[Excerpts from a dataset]
==*==

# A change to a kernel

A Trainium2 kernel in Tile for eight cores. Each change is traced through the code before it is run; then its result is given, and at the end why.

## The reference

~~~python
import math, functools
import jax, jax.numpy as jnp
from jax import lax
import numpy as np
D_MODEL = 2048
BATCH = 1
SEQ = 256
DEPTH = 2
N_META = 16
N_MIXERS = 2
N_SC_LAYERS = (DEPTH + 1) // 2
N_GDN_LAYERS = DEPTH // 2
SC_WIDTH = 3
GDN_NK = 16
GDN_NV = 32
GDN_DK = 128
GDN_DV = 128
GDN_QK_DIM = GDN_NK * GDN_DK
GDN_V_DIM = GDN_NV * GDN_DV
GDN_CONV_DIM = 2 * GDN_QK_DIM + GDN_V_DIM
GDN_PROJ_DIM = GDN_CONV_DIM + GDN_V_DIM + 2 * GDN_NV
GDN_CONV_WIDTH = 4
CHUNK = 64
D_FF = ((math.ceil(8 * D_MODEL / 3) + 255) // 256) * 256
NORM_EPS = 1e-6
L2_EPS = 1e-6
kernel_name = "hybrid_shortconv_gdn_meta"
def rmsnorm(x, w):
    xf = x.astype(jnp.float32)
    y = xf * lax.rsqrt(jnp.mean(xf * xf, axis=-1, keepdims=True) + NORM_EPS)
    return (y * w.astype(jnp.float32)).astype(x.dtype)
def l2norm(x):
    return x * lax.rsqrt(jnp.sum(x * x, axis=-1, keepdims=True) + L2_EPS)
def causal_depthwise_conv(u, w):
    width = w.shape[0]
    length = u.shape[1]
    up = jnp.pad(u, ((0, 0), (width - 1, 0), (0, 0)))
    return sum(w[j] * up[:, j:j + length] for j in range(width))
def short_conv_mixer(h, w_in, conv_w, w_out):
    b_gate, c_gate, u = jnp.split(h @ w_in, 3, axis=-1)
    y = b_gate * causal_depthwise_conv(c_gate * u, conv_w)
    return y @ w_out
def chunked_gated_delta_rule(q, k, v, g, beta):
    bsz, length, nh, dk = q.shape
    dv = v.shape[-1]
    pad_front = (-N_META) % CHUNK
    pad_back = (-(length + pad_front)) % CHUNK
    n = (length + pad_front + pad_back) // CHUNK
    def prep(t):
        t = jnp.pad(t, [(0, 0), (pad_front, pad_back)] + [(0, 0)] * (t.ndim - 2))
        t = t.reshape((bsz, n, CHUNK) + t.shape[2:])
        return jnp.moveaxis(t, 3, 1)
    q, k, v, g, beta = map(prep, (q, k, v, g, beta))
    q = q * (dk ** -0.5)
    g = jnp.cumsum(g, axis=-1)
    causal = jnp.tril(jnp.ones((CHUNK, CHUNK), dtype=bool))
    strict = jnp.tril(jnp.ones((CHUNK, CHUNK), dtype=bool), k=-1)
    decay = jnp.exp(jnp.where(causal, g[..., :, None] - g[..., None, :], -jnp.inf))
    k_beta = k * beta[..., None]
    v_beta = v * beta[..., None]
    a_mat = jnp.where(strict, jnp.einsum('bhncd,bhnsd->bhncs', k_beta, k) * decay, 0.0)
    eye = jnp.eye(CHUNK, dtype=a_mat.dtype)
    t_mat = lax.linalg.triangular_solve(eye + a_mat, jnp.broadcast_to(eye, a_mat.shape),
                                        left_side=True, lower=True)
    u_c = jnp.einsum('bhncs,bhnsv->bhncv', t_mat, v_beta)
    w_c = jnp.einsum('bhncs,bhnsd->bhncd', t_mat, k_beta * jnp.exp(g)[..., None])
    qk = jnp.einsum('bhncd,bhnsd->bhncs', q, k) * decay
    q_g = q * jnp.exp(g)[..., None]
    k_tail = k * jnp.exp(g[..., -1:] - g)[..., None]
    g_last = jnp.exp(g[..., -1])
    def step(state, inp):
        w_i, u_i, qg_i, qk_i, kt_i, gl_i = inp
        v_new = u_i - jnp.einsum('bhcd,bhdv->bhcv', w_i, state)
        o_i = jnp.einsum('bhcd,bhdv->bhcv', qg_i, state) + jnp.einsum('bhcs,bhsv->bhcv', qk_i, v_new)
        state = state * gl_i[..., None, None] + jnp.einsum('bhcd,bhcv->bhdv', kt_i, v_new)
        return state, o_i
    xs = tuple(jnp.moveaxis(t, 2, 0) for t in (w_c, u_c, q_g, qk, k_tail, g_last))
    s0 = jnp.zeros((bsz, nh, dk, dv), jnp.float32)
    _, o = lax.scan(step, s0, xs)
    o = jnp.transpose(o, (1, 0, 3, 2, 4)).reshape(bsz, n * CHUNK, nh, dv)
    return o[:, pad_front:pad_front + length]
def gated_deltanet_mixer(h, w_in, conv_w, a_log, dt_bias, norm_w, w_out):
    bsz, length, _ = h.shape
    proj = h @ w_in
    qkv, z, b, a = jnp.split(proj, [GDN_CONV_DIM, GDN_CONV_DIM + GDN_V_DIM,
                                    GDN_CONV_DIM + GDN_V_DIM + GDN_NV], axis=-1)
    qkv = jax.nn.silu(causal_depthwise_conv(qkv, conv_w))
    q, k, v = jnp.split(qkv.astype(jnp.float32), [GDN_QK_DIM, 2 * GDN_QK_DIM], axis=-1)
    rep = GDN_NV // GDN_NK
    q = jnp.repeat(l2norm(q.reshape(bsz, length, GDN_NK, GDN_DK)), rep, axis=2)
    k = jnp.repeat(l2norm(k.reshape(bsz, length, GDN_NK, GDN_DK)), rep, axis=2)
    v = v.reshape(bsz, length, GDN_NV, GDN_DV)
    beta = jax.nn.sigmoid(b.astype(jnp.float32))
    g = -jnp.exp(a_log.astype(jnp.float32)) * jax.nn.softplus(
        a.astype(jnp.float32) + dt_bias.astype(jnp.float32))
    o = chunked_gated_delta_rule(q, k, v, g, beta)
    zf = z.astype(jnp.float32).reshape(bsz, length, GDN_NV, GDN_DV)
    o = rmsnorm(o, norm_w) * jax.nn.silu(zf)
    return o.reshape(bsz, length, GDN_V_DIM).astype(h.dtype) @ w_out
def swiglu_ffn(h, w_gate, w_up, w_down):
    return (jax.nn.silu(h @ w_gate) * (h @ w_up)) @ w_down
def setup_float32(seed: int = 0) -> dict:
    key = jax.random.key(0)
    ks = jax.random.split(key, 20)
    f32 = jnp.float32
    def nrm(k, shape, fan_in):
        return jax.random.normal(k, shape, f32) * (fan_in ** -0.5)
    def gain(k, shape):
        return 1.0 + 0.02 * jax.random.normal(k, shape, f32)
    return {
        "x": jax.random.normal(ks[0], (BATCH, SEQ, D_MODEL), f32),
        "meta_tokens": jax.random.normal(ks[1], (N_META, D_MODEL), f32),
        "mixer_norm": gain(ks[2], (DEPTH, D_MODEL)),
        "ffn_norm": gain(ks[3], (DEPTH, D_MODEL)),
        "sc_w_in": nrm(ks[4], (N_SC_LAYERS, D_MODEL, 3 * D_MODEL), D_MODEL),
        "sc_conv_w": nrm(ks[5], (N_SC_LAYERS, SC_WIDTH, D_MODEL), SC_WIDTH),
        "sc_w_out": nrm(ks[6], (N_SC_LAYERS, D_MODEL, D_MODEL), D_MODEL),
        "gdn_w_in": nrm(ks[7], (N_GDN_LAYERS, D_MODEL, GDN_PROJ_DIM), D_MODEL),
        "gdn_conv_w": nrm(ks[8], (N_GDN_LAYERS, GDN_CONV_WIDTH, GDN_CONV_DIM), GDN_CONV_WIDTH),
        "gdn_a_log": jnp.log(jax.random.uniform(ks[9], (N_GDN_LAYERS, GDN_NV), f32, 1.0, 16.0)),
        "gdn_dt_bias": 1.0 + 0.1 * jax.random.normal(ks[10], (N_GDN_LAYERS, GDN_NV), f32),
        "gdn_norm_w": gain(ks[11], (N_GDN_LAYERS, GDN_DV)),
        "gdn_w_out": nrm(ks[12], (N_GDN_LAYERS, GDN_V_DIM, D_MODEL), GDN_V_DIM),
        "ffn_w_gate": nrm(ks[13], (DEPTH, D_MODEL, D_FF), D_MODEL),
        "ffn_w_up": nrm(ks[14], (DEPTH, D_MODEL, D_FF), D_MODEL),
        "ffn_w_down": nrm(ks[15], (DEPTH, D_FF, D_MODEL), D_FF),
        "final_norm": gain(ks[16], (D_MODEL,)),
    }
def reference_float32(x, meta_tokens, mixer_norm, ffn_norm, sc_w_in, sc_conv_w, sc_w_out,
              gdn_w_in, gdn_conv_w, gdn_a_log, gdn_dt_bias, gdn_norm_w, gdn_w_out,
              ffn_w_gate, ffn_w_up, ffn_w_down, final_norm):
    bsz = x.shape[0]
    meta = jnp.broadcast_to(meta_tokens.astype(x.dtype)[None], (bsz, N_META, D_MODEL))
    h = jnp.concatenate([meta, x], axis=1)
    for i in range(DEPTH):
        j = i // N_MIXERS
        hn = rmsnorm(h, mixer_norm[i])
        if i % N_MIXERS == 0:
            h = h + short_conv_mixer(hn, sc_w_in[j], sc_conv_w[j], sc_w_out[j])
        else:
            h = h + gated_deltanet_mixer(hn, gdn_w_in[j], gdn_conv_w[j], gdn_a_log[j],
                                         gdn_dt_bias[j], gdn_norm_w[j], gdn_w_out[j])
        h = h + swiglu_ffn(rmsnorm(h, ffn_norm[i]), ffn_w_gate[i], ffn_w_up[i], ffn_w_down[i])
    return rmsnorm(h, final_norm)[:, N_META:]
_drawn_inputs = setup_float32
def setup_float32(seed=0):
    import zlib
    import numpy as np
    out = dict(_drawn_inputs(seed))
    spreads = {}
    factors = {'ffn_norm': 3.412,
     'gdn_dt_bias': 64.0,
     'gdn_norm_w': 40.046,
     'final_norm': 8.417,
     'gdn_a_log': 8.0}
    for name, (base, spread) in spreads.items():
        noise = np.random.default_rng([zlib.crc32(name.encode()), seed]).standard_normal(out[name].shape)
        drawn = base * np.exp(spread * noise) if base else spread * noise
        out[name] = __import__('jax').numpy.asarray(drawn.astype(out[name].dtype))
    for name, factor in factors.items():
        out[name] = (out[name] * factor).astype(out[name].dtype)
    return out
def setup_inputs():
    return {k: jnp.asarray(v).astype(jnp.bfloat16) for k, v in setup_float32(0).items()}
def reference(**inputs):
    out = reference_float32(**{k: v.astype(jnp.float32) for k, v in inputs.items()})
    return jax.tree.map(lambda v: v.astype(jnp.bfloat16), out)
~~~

==*==

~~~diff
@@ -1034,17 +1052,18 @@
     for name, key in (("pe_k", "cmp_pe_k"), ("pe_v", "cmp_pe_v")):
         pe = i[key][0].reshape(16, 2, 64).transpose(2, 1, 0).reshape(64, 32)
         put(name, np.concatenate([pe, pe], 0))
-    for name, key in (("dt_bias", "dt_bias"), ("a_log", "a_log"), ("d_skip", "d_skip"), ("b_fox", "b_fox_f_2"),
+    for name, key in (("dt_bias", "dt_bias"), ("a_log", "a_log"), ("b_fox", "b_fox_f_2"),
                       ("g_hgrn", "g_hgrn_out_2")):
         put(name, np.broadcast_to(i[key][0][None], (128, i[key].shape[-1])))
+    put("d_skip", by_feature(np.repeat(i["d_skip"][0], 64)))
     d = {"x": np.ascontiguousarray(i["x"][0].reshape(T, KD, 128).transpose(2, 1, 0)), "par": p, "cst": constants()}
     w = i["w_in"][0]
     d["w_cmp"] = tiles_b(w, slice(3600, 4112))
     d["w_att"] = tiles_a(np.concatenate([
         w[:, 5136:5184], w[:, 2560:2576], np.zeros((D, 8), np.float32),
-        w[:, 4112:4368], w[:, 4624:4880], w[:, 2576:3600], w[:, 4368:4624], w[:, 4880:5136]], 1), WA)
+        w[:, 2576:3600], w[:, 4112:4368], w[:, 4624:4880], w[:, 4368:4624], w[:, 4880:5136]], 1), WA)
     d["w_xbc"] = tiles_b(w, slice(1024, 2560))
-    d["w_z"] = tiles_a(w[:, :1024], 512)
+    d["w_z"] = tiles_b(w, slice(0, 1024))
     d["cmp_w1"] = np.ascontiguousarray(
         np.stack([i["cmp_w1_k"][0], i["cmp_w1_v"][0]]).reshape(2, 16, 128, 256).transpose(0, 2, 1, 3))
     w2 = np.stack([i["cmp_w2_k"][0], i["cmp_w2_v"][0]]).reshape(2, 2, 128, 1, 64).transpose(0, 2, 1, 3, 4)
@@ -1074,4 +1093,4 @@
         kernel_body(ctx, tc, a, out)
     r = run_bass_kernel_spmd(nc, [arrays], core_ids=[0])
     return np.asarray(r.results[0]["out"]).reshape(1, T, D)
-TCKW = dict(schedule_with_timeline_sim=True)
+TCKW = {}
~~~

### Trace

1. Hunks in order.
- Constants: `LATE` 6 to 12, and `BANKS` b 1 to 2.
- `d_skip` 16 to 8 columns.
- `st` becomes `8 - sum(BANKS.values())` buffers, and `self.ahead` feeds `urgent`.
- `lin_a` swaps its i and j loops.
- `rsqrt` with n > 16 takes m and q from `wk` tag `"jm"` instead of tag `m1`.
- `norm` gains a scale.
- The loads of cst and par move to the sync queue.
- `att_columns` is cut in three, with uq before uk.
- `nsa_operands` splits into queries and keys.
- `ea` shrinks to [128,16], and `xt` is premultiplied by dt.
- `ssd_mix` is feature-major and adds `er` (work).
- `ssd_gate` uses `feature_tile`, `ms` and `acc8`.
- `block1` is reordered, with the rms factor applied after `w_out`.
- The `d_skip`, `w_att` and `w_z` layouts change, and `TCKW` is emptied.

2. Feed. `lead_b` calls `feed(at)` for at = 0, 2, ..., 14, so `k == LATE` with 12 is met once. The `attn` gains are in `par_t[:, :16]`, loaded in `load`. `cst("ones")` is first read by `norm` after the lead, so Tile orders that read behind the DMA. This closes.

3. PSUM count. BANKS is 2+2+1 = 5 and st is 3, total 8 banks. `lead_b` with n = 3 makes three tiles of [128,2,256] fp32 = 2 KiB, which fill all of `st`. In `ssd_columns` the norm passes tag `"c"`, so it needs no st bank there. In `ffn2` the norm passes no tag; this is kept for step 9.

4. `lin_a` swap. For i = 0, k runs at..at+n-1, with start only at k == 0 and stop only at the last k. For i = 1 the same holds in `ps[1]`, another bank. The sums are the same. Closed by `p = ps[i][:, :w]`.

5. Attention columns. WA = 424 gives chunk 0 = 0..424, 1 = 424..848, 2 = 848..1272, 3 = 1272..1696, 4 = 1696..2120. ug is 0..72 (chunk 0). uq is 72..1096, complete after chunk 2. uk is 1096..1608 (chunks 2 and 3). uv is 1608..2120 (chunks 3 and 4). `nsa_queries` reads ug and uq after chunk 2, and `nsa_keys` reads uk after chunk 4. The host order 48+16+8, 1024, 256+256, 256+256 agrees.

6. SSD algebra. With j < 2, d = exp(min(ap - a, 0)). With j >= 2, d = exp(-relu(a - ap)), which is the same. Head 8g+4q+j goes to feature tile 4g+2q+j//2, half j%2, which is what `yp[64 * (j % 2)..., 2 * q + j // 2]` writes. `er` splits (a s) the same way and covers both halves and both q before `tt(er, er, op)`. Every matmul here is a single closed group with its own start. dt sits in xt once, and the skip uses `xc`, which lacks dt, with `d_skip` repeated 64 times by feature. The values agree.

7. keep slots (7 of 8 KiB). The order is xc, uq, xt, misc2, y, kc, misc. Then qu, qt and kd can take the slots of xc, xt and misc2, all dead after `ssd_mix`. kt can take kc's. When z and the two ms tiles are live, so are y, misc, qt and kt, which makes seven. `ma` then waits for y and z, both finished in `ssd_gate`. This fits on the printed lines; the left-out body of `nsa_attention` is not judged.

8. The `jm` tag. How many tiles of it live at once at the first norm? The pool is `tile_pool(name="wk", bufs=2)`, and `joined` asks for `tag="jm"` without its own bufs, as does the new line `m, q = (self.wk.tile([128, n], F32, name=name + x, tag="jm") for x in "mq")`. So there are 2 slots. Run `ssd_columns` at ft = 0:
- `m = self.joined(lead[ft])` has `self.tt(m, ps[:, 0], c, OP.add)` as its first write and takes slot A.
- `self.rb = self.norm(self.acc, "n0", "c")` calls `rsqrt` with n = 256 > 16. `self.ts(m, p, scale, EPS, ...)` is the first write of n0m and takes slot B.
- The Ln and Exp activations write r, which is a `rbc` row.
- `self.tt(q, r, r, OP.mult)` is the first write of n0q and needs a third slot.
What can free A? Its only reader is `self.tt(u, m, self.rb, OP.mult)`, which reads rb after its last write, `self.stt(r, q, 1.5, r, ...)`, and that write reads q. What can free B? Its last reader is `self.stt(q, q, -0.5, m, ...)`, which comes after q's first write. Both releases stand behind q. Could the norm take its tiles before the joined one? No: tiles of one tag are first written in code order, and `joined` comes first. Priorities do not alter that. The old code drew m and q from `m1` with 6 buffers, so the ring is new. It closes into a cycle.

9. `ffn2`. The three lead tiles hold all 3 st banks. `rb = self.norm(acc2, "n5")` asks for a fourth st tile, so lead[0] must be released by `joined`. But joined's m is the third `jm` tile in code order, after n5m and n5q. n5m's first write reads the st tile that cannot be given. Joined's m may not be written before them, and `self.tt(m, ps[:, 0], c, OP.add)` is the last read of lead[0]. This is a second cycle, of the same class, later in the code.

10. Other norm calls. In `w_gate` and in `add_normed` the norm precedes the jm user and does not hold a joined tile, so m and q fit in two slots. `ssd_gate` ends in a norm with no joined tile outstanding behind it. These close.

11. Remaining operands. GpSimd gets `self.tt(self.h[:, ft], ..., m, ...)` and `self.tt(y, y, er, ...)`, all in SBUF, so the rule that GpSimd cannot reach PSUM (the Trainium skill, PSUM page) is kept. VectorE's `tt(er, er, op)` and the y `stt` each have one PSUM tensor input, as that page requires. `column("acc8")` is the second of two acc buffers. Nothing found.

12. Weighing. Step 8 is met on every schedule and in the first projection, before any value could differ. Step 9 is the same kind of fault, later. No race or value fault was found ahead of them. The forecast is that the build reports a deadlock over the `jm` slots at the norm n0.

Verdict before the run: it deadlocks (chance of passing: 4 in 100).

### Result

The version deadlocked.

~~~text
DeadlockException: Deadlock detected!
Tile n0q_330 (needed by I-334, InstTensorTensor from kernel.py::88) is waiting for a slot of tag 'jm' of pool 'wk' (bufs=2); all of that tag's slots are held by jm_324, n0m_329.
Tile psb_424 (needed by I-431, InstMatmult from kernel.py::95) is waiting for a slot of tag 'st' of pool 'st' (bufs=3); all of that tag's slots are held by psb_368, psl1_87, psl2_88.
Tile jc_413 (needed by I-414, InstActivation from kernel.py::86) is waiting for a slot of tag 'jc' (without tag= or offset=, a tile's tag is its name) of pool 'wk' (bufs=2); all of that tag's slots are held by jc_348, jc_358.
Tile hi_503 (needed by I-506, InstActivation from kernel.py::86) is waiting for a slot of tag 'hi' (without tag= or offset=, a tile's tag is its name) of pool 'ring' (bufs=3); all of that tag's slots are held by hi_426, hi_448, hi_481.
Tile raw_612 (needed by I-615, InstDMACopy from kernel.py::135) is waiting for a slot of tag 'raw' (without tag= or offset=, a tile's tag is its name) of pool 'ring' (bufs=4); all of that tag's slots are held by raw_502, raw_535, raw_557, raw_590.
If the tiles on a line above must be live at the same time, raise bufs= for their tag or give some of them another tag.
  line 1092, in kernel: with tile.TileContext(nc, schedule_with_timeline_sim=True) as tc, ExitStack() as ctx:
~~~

==*==

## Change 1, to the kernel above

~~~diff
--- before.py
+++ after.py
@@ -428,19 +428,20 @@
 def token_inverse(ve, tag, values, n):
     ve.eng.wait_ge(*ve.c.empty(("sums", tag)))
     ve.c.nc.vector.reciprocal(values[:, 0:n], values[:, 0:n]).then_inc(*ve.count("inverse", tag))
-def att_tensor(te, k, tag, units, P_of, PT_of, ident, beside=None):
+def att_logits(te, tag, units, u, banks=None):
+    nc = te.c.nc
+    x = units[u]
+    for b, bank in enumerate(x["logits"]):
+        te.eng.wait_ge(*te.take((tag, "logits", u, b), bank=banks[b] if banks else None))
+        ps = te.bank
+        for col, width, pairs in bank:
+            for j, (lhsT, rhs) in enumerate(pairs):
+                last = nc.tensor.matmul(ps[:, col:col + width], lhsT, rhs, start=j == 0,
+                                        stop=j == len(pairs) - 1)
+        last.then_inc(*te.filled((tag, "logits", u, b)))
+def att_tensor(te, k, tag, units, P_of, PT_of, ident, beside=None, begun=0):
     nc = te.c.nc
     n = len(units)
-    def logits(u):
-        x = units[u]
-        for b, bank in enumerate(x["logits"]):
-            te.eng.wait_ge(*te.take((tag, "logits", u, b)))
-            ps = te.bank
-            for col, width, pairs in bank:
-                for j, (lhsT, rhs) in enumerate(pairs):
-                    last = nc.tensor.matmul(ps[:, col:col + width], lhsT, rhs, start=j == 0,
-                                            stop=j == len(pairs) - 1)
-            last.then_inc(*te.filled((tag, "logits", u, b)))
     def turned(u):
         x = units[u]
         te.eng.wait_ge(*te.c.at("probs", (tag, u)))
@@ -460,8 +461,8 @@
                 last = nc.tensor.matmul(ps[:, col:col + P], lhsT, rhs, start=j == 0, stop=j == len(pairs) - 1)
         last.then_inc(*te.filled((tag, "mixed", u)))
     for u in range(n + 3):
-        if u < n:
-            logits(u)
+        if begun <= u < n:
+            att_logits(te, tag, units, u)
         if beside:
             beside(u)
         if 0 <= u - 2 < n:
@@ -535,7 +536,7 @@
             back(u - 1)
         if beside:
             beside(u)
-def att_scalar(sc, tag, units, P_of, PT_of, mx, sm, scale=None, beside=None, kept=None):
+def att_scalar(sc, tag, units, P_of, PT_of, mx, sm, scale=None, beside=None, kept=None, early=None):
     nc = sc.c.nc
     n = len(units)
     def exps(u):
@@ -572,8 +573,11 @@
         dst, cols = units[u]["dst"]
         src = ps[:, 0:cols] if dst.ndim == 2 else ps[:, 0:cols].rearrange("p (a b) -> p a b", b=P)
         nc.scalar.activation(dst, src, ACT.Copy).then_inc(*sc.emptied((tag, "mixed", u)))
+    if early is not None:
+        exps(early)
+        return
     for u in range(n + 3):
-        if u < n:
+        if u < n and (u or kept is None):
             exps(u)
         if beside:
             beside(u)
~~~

==*==

Reading through the records above, report each line in which the string "takes" is found.

Response box:
- `rsqrt` with n > 16 takes m and q from `wk` tag `"jm"` instead of tag `m1`.
- `m = self.joined(lead[ft])` has `self.tt(m, ps[:, 0], c, OP.add)` as its first write and takes slot A.
- `self.rb = self.norm(self.acc, "n0", "c")` calls `rsqrt` with n = 256 > 16. `self.ts(m, p, scale, EPS, ...)` is the first write of n0m and takes slot B.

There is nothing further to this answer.